PROBLEM - Please repeat each of the records that follow, exactly as written.

━━━━━━━━━━━━━━━━━━━━

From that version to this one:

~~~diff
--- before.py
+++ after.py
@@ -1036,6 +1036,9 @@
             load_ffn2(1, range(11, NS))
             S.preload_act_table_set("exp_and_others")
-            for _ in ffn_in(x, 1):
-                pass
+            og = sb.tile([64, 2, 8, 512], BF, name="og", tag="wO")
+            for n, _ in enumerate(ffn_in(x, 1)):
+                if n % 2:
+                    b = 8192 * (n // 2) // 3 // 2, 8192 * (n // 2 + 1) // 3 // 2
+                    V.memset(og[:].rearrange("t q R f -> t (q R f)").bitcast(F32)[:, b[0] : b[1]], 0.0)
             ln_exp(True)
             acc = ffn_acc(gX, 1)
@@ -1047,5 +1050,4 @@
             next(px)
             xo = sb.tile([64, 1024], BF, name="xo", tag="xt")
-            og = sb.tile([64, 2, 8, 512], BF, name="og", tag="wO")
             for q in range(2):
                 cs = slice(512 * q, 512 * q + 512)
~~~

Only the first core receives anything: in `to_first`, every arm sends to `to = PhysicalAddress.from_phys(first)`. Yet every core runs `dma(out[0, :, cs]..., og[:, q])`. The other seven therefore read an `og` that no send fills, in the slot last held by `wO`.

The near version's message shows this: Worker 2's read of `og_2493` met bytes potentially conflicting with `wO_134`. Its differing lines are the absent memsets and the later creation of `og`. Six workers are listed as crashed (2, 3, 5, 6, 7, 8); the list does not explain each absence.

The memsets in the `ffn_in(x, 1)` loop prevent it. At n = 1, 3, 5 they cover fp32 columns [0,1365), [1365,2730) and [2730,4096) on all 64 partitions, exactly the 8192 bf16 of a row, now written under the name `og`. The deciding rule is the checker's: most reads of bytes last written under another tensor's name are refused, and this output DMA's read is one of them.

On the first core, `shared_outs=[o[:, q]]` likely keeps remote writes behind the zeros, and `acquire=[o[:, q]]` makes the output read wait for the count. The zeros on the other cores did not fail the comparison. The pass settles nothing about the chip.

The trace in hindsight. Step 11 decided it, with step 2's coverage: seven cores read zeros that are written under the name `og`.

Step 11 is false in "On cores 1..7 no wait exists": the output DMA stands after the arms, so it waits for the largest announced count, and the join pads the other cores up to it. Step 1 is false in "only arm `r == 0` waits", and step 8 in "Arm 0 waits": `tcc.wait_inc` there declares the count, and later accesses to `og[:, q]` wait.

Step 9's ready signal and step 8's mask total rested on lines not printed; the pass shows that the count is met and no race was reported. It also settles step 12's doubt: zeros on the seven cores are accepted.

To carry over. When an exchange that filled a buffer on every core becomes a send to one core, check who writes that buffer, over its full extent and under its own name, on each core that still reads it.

━━━━━━━━━━━━━━━━━━━━

SOLUTION TO THIS EXERCISE -
From that version to this one:

~~~diff
--- before.py
+++ after.py
@@ -1036,6 +1036,9 @@
             load_ffn2(1, range(11, NS))
             S.preload_act_table_set("exp_and_others")
-            for _ in ffn_in(x, 1):
-                pass
+            og = sb.tile([64, 2, 8, 512], BF, name="og", tag="wO")
+            for n, _ in enumerate(ffn_in(x, 1)):
+                if n % 2:
+                    b = 8192 * (n // 2) // 3 // 2, 8192 * (n // 2 + 1) // 3 // 2
+                    V.memset(og[:].rearrange("t q R f -> t (q R f)").bitcast(F32)[:, b[0] : b[1]], 0.0)
             ln_exp(True)
             acc = ffn_acc(gX, 1)
@@ -1047,5 +1050,4 @@
             next(px)
             xo = sb.tile([64, 1024], BF, name="xo", tag="xt")
-            og = sb.tile([64, 2, 8, 512], BF, name="og", tag="wO")
             for q in range(2):
                 cs = slice(512 * q, 512 * q + 512)
~~~

Only the first core receives anything: in `to_first`, every arm sends to `to = PhysicalAddress.from_phys(first)`. Yet every core runs `dma(out[0, :, cs]..., og[:, q])`. The other seven therefore read an `og` that no send fills, in the slot last held by `wO`.

The near version's message shows this: Worker 2's read of `og_2493` met bytes potentially conflicting with `wO_134`. Its differing lines are the absent memsets and the later creation of `og`. Six workers are listed as crashed (2, 3, 5, 6, 7, 8); the list does not explain each absence.

The memsets in the `ffn_in(x, 1)` loop prevent it. At n = 1, 3, 5 they cover fp32 columns [0,1365), [1365,2730) and [2730,4096) on all 64 partitions, exactly the 8192 bf16 of a row, now written under the name `og`. The deciding rule is the checker's: most reads of bytes last written under another tensor's name are refused, and this output DMA's read is one of them.

On the first core, `shared_outs=[o[:, q]]` likely keeps remote writes behind the zeros, and `acquire=[o[:, q]]` makes the output read wait for the count. The zeros on the other cores did not fail the comparison. The pass settles nothing about the chip.

The trace in hindsight. Step 11 decided it, with step 2's coverage: seven cores read zeros that are written under the name `og`.

Step 11 is false in "On cores 1..7 no wait exists": the output DMA stands after the arms, so it waits for the largest announced count, and the join pads the other cores up to it. Step 1 is false in "only arm `r == 0` waits", and step 8 in "Arm 0 waits": `tcc.wait_inc` there declares the count, and later accesses to `og[:, q]` wait.

Step 9's ready signal and step 8's mask total rested on lines not printed; the pass shows that the count is met and no race was reported. It also settles step 12's doubt: zeros on the seven cores are accepted.

To carry over. When an exchange that filled a buffer on every core becomes a send to one core, check who writes that buffer, over its full extent and under its own name, on each core that still reads it.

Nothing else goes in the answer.